- **Prompt**
What is needed is every line of the material that contains "lambda".

- **Supplied data**
____
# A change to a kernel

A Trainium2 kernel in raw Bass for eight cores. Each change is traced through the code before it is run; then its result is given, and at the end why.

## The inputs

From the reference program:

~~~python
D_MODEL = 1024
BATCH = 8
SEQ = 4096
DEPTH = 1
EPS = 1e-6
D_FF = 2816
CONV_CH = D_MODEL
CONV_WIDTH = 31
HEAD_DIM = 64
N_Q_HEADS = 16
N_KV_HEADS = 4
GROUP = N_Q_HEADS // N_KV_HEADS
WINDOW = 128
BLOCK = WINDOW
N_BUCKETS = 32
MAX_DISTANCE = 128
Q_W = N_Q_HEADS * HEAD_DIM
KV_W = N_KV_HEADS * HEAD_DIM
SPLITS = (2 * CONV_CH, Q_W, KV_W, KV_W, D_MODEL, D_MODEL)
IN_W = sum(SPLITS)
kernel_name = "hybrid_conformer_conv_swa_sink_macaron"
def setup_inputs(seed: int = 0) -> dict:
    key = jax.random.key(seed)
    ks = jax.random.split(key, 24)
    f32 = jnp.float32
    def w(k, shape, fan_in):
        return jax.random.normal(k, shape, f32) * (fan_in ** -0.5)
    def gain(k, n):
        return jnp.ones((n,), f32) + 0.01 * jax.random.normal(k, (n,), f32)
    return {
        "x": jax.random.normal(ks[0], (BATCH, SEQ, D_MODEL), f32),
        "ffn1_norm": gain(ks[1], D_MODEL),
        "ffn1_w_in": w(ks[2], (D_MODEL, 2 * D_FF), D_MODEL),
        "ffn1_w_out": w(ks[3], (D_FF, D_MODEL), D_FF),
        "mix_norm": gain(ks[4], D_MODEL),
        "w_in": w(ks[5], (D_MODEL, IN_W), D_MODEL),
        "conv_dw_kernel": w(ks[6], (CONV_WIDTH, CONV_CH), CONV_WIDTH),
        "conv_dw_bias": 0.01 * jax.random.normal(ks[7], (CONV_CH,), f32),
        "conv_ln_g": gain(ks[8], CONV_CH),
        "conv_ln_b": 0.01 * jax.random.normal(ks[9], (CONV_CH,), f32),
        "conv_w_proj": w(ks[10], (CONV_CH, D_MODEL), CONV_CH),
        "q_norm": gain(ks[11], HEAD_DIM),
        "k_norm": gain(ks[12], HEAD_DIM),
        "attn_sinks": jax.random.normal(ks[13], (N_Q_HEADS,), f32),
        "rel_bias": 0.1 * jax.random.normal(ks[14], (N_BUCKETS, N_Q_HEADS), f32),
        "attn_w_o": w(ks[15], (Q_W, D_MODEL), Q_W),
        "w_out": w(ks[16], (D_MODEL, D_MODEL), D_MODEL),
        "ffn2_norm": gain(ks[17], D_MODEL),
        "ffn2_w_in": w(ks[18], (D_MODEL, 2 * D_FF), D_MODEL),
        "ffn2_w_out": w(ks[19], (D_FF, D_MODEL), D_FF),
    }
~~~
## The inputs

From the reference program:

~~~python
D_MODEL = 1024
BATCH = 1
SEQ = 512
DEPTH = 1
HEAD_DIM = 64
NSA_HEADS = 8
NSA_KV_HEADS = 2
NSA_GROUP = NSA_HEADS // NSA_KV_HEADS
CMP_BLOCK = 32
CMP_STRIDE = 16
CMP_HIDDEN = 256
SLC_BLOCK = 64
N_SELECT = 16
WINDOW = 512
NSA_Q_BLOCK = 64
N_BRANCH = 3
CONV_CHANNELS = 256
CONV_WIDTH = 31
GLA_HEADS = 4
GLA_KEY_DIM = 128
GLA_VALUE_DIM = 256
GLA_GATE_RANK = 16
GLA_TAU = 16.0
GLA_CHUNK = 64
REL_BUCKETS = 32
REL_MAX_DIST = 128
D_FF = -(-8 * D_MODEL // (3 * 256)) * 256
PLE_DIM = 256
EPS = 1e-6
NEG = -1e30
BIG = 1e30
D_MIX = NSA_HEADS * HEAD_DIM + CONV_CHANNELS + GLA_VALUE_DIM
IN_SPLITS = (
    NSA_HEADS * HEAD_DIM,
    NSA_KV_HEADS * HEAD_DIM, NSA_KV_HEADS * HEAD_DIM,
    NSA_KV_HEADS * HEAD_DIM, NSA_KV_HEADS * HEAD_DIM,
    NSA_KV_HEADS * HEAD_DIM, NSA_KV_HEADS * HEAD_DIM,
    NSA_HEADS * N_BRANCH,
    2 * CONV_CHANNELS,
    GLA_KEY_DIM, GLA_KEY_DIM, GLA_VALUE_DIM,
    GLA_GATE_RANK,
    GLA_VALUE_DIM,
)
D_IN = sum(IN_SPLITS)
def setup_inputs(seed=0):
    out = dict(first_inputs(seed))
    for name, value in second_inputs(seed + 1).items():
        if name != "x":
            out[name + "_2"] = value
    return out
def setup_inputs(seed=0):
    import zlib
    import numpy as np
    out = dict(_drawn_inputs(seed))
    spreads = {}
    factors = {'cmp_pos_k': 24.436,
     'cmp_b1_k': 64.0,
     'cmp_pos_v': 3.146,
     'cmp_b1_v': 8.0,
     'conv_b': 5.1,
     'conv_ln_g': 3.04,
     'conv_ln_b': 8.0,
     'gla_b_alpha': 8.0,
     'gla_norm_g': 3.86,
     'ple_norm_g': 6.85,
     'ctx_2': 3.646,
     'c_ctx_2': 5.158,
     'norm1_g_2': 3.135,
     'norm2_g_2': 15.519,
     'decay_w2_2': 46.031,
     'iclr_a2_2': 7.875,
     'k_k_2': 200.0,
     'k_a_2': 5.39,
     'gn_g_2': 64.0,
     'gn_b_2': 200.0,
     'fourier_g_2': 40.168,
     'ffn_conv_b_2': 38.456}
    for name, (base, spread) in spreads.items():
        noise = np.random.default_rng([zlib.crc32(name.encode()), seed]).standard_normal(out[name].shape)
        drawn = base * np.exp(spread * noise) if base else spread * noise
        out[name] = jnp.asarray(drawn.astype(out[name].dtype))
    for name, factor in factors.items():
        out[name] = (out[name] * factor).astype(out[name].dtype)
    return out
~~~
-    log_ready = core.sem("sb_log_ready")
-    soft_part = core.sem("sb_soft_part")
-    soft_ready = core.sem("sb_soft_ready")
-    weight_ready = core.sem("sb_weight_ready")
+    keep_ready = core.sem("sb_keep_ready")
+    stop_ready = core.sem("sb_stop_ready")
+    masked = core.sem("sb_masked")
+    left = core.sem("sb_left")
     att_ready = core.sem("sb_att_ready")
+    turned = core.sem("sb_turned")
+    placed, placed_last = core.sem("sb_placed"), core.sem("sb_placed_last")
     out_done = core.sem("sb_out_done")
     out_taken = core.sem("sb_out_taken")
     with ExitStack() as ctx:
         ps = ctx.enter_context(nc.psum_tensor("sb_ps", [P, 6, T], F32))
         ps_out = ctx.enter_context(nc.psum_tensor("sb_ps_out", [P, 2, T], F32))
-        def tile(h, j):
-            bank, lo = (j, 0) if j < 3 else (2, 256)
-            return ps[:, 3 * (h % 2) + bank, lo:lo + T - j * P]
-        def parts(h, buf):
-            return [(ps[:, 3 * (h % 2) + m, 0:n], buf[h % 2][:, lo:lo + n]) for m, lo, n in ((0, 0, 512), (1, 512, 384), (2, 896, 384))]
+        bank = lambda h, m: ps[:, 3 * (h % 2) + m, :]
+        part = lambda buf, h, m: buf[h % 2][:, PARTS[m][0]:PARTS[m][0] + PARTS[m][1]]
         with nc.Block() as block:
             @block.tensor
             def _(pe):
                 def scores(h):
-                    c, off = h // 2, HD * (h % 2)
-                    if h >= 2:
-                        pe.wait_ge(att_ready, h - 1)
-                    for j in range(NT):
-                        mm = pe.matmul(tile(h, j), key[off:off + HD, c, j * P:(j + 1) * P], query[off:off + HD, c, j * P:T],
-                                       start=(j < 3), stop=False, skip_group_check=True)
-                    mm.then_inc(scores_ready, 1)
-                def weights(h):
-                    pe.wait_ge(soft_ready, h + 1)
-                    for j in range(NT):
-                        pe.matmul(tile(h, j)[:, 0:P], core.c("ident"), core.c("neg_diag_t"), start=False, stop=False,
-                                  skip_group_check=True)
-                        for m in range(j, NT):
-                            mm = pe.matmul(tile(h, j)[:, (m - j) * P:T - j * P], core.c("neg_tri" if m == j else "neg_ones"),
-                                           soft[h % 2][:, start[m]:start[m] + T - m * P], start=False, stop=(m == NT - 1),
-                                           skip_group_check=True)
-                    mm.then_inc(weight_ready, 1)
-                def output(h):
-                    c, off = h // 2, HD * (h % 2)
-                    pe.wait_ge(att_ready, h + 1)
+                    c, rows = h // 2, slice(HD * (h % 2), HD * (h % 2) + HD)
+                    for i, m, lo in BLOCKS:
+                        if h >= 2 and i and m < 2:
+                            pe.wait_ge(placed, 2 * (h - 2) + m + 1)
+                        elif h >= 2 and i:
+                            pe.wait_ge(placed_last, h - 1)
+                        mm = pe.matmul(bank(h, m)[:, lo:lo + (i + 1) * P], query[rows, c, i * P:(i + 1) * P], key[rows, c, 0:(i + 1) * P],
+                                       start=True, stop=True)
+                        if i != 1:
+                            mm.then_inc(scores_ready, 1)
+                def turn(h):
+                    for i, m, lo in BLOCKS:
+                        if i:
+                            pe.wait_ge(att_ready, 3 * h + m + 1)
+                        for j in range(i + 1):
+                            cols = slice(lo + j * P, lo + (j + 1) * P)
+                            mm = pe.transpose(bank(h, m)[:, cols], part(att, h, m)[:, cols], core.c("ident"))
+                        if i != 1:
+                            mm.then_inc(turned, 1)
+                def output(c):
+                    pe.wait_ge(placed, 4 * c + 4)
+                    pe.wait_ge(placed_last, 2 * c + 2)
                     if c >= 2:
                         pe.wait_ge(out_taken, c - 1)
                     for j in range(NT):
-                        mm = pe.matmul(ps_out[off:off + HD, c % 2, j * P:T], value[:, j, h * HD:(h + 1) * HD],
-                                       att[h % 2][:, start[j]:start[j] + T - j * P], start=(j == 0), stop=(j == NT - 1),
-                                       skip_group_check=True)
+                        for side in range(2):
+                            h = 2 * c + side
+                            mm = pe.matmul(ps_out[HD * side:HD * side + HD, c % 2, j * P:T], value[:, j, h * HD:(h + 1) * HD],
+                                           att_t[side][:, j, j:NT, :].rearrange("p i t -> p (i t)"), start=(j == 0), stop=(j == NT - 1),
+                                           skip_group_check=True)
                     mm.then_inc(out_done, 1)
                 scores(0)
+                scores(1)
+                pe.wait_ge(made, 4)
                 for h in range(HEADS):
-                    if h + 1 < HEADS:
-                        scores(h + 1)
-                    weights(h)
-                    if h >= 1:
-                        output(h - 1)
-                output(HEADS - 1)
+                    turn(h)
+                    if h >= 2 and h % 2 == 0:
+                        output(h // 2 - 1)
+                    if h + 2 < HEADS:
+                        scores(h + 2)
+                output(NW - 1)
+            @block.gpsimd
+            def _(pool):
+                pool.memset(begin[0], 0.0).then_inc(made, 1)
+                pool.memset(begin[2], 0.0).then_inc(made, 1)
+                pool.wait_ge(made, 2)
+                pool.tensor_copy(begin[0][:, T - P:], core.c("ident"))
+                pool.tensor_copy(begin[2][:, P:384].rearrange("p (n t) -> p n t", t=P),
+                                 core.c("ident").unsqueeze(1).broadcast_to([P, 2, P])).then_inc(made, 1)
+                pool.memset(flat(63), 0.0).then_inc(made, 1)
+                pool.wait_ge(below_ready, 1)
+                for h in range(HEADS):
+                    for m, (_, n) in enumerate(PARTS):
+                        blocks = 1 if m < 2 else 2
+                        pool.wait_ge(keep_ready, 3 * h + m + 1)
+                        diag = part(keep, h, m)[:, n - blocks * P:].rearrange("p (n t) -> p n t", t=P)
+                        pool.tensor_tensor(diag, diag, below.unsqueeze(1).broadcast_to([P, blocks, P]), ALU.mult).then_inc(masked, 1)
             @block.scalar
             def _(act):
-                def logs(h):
____
- **Response to the task**
+        bank = lambda h, m: ps[:, 3 * (h % 2) + m, :]
+        part = lambda buf, h, m: buf[h % 2][:, PARTS[m][0]:PARTS[m][0] + PARTS[m][1]]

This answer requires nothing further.